◆ WHAT IS NEEDED:
Count, in the data that follows, every line with the string "before", and give that count as the whole reply.

[Collected data]

►

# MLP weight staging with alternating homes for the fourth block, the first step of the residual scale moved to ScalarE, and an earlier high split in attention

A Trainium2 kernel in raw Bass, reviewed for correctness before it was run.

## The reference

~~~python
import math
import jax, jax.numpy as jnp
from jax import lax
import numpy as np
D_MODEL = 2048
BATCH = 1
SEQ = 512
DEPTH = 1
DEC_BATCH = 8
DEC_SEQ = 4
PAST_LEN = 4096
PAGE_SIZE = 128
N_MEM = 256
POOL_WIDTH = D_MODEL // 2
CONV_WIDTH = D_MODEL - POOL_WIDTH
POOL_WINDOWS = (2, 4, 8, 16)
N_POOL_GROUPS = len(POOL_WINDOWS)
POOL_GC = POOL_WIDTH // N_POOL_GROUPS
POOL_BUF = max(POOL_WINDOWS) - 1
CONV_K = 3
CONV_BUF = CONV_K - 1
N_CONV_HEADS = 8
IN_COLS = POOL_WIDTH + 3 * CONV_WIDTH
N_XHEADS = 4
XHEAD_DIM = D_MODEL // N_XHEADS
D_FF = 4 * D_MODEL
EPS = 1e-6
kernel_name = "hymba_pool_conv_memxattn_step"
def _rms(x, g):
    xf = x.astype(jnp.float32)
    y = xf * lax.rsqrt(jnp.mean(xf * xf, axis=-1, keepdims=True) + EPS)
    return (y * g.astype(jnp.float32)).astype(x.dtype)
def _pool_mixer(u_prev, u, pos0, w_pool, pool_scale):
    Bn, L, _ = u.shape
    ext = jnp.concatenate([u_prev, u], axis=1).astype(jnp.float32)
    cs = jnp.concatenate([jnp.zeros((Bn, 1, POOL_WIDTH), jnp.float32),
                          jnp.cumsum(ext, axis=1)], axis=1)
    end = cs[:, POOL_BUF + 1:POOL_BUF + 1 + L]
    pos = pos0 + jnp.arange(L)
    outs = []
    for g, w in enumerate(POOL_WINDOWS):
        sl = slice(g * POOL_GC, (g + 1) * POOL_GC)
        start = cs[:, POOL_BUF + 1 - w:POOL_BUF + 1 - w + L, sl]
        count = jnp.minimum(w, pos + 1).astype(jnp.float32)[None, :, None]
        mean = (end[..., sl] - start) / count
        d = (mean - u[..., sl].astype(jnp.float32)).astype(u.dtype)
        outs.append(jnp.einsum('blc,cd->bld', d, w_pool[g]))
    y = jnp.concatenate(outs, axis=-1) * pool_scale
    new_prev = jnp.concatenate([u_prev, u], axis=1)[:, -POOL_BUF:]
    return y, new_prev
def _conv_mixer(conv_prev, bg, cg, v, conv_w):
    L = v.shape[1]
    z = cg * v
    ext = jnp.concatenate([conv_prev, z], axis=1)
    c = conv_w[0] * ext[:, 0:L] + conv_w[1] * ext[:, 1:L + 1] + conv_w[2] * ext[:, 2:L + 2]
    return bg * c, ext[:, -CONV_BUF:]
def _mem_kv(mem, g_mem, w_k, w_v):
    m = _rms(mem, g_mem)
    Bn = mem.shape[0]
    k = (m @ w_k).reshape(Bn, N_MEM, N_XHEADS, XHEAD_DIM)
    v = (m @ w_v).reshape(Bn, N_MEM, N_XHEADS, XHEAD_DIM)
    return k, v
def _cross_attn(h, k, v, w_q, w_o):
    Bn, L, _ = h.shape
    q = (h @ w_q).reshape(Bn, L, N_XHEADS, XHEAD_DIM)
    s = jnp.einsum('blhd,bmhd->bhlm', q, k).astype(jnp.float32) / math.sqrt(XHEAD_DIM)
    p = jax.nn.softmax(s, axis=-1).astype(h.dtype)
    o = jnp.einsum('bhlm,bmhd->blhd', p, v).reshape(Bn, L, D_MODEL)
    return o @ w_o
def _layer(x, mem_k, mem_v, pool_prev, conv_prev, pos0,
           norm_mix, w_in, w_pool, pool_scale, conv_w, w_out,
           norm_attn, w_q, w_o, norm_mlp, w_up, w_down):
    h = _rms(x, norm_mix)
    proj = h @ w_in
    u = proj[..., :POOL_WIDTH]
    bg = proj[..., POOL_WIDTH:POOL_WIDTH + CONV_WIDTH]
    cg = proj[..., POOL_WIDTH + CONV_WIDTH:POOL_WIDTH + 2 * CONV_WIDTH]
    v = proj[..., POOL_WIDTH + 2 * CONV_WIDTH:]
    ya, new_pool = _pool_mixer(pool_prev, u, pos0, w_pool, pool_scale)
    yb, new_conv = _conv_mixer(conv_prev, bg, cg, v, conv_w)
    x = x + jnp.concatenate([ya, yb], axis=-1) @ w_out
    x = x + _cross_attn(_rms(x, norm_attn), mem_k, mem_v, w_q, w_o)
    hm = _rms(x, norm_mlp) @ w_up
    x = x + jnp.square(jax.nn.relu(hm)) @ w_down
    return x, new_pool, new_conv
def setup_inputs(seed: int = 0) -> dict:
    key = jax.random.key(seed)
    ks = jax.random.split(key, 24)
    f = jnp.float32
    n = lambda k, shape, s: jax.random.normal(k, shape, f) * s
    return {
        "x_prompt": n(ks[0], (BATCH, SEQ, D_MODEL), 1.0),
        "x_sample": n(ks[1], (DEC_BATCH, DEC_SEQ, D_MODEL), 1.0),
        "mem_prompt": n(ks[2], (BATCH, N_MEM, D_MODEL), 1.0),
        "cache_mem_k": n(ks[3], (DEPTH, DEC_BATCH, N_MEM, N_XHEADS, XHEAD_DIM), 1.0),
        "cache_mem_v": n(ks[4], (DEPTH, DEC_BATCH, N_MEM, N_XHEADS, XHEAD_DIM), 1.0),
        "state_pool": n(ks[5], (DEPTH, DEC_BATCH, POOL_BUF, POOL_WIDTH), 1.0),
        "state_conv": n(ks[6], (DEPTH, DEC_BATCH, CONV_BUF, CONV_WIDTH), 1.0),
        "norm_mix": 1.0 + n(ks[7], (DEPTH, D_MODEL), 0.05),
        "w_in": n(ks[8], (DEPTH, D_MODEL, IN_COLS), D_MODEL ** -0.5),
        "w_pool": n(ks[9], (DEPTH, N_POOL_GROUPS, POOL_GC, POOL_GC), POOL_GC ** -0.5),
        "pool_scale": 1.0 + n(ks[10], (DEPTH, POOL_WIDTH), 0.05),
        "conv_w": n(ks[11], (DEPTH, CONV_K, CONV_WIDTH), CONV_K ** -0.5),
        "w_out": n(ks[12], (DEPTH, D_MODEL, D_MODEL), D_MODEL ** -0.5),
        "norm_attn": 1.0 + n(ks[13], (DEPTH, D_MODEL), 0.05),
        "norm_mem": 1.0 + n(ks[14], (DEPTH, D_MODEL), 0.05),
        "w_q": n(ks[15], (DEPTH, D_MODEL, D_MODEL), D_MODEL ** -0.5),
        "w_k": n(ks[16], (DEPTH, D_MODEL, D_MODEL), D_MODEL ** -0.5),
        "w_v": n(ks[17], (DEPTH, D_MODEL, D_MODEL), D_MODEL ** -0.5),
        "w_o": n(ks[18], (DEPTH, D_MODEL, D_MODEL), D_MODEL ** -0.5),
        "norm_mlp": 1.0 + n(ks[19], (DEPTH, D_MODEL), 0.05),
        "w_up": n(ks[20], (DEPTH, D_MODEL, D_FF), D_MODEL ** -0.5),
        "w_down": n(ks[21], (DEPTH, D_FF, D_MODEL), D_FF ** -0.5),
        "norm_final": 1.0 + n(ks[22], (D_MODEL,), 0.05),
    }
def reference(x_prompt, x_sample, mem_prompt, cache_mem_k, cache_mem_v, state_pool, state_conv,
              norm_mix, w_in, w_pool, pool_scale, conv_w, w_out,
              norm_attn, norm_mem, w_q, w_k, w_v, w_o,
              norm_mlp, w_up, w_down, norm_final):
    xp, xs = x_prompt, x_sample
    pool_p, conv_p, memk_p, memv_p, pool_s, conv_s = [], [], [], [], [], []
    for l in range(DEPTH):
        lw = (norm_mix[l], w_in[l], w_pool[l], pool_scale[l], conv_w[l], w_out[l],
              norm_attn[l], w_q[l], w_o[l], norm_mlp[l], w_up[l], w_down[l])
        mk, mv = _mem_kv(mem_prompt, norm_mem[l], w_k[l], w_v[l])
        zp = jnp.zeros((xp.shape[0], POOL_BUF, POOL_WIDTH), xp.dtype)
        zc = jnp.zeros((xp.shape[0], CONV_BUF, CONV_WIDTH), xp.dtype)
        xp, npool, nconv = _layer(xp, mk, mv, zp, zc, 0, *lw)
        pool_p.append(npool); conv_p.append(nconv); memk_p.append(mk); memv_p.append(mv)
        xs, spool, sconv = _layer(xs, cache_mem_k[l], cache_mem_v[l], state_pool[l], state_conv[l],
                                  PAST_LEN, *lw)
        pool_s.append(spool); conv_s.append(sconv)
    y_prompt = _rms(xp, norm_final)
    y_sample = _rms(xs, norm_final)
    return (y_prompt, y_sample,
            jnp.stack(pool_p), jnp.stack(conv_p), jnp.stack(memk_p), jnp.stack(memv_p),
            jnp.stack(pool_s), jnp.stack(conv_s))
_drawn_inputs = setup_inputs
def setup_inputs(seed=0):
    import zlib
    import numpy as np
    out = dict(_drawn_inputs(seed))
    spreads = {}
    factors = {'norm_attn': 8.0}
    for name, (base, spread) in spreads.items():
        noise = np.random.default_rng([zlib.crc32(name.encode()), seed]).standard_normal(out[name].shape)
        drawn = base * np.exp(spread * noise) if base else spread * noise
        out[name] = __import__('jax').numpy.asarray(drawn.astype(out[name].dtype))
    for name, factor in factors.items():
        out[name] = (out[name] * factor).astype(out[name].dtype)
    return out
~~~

◄
►

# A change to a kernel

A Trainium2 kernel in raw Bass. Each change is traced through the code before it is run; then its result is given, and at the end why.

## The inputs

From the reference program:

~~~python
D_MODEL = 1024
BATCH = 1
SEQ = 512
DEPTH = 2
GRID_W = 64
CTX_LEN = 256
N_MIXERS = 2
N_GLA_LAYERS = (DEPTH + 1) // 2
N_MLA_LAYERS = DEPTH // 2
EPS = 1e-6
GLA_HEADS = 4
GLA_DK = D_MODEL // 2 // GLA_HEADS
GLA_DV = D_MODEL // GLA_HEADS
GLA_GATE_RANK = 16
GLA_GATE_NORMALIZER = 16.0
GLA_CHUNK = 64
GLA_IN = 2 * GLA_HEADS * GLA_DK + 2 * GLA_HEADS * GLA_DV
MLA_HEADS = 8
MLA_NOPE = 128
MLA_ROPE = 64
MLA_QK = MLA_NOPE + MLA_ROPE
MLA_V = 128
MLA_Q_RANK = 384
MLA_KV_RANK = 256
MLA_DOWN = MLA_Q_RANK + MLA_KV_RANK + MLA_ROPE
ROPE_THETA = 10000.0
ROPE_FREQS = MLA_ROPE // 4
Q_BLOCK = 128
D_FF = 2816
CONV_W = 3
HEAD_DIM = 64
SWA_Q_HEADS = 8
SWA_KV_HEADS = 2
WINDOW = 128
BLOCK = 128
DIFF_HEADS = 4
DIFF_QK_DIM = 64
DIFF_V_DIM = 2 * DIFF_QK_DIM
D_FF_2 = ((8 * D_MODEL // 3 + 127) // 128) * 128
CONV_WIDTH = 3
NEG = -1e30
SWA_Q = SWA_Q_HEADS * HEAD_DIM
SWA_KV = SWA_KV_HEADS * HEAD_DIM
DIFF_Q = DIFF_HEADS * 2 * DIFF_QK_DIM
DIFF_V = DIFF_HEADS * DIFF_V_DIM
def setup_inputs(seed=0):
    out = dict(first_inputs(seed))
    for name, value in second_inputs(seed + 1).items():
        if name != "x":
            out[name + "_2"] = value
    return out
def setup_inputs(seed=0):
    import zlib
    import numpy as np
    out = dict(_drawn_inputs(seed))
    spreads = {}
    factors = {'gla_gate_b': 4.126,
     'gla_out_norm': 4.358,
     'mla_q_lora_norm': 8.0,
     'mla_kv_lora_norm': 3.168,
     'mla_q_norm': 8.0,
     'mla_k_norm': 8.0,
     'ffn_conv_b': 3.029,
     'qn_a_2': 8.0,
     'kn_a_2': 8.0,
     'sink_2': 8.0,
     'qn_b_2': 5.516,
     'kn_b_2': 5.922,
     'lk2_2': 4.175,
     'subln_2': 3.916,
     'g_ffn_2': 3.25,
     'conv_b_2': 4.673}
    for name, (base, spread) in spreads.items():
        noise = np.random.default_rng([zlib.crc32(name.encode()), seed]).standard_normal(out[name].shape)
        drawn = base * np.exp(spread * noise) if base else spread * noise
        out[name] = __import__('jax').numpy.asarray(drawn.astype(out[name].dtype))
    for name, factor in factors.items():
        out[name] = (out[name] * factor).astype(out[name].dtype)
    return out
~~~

◄

◆ ANSWER:
2